» **Problem details**:
Go through the data below and return each line where the string "sums" occurs.

» **Task data**:
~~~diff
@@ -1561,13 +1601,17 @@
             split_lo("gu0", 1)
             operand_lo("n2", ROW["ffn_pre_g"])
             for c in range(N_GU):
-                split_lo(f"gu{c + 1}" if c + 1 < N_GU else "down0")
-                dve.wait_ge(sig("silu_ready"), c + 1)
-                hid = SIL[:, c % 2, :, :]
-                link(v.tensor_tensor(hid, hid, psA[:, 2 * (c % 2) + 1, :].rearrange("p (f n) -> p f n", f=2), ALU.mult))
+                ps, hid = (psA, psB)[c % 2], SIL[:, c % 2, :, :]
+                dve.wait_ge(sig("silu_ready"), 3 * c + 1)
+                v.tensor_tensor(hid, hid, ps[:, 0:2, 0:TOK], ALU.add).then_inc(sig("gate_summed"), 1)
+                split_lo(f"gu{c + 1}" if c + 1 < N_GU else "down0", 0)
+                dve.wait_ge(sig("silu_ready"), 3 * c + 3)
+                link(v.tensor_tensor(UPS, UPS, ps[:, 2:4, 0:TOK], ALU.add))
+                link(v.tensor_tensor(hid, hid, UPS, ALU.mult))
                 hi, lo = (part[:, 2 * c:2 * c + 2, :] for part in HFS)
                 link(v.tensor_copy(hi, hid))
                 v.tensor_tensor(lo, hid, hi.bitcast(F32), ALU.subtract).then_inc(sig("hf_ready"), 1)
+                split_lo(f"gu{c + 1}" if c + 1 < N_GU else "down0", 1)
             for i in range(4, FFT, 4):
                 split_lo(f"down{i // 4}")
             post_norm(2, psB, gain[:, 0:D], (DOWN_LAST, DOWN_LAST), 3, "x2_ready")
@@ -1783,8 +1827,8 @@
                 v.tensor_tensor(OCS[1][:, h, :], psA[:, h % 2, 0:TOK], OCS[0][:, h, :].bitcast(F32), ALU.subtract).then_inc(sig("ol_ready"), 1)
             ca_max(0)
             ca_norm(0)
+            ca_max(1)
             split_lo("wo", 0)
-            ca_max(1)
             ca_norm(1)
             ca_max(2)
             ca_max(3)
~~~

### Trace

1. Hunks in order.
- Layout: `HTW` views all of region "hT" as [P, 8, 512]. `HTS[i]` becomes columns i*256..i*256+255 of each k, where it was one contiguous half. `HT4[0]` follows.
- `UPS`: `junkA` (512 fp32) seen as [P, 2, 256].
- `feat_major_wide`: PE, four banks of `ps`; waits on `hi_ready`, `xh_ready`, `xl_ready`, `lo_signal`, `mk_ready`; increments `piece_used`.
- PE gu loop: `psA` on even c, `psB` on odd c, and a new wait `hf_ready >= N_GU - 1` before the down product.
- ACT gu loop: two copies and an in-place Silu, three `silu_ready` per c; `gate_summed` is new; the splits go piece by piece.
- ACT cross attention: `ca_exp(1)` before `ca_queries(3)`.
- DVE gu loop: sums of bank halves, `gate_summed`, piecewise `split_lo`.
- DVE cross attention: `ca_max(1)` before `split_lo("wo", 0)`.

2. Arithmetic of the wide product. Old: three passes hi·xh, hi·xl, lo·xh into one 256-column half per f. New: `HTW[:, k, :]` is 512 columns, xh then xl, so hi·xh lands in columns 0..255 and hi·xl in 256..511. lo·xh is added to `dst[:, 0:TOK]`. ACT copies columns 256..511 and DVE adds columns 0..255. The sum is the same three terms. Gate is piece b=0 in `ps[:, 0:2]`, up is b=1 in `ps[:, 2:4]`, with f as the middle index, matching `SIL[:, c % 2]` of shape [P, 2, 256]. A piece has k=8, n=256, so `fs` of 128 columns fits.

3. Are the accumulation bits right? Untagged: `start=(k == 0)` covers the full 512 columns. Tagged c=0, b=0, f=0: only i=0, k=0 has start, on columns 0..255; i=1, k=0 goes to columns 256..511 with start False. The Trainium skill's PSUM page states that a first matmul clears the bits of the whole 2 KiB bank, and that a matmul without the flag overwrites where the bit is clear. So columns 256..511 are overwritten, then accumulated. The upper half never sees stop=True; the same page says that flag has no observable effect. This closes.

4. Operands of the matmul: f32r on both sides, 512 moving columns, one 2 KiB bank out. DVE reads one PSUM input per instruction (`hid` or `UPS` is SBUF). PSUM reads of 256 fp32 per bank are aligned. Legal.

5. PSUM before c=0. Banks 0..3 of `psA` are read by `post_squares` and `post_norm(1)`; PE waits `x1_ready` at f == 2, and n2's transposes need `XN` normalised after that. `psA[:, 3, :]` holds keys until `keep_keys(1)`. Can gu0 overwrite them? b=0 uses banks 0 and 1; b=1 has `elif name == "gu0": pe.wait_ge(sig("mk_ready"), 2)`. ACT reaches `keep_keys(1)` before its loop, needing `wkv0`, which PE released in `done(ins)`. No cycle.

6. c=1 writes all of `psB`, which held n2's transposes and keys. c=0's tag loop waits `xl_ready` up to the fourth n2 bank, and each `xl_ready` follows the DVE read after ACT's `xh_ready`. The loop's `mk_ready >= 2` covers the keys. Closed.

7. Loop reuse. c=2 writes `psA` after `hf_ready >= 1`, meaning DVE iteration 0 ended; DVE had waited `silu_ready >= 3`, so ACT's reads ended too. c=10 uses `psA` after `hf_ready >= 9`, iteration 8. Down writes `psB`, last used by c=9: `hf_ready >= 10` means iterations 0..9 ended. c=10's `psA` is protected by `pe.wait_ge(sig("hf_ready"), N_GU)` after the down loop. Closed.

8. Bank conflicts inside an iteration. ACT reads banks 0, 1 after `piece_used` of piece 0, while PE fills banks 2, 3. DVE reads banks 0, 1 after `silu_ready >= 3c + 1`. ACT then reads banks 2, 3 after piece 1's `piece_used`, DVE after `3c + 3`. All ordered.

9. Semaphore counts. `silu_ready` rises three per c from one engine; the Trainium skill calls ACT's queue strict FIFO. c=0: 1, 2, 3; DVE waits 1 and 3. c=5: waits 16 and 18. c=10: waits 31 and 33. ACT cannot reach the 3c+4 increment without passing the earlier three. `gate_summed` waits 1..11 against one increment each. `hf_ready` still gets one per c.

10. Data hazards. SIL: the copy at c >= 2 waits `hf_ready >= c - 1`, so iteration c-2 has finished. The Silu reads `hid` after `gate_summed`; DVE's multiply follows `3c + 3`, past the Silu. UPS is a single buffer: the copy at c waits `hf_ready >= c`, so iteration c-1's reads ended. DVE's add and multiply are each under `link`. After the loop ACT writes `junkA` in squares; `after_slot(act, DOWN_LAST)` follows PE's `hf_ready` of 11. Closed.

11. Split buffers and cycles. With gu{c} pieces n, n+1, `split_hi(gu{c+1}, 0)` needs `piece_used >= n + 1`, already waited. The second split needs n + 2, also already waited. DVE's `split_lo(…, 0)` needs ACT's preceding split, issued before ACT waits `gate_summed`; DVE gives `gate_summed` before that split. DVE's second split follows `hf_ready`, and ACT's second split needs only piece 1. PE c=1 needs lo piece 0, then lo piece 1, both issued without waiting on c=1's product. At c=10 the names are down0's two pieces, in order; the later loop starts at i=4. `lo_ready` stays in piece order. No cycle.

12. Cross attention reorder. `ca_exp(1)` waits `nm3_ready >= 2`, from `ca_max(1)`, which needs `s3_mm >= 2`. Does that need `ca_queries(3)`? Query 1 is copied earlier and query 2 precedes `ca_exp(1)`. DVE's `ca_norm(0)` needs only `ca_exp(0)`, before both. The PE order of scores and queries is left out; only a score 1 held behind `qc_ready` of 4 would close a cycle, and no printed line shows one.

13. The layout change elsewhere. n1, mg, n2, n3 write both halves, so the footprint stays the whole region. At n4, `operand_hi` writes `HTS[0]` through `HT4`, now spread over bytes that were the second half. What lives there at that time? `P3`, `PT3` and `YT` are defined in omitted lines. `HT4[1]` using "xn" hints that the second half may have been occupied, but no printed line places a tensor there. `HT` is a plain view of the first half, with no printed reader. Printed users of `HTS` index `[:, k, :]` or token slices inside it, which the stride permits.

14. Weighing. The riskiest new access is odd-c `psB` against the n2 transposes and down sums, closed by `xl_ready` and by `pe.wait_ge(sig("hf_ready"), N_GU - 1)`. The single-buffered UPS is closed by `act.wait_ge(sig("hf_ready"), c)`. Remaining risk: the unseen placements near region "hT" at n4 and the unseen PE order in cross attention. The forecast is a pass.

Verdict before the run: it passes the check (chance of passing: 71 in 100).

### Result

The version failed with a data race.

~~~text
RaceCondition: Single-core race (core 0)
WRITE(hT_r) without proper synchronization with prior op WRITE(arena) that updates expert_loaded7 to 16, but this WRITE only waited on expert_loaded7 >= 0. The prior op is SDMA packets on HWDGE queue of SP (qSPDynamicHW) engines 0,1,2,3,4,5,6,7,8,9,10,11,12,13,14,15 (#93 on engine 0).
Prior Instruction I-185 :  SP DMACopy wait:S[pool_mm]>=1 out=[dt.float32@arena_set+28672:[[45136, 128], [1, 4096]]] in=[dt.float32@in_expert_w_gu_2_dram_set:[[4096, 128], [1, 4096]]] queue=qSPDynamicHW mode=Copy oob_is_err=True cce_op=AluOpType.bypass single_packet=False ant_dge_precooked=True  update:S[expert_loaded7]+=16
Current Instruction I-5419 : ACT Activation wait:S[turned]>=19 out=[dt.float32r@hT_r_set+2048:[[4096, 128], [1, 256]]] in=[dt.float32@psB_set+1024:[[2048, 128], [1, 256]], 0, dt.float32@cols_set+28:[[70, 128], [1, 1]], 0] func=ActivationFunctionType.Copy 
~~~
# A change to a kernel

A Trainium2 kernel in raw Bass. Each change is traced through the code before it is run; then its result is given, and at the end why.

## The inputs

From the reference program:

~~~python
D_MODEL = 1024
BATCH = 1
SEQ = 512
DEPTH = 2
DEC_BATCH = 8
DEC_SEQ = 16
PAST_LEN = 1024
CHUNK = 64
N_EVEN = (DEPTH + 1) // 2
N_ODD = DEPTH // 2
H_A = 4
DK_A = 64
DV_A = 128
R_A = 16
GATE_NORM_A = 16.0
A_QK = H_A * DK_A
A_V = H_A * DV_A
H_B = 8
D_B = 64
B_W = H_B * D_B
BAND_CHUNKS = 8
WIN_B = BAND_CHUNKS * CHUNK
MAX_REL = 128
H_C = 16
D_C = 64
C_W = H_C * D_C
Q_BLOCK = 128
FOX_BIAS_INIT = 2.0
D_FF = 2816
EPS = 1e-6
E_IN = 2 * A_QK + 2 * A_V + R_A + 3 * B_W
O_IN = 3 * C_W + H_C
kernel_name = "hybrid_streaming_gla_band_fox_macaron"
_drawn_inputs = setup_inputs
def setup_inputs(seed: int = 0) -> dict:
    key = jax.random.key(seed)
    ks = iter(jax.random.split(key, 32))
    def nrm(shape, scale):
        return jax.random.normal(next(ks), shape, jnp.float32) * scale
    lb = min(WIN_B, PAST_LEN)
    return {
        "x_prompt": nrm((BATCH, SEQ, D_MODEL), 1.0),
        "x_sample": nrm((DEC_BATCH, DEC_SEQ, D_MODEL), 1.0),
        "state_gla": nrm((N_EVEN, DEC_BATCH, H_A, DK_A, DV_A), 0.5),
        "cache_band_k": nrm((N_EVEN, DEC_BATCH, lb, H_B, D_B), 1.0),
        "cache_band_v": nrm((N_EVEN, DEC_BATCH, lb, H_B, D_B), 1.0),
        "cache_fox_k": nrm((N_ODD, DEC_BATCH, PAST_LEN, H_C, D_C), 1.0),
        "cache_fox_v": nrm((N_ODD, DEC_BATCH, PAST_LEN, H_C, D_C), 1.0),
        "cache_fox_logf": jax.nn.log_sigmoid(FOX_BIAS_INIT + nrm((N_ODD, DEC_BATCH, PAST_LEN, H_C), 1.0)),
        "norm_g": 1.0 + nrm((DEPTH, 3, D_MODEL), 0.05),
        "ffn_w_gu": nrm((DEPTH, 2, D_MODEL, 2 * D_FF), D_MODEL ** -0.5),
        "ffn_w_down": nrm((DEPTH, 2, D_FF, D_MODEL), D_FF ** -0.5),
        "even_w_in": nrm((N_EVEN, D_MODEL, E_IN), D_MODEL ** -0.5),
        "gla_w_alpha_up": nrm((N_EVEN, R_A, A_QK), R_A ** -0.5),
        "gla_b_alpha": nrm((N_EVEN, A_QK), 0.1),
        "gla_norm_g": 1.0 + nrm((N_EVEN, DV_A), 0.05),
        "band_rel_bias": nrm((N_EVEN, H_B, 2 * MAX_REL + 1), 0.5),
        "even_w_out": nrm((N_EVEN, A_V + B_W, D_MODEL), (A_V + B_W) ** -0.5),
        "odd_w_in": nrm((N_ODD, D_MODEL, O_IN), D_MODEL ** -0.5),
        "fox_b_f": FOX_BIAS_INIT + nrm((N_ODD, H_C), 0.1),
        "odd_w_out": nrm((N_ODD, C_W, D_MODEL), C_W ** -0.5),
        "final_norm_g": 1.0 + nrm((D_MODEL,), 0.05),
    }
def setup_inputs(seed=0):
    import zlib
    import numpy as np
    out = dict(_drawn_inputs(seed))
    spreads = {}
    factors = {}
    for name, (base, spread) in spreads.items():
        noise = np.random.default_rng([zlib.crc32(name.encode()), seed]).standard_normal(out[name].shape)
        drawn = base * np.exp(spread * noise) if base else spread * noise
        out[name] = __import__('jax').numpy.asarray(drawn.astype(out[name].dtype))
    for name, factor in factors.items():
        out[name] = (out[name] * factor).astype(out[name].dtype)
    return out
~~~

» **Solution below**:
- DVE gu loop: sums of bank halves, `gate_summed`, piecewise `split_lo`.
14. Weighing. The riskiest new access is odd-c `psB` against the n2 transposes and down sums, closed by `xl_ready` and by `pe.wait_ge(sig("hf_ready"), N_GU - 1)`. The single-buffered UPS is closed by `act.wait_ge(sig("hf_ready"), c)`. Remaining risk: the unseen placements near region "hT" at n4 and the unseen PE order in cross attention. The forecast is a pass.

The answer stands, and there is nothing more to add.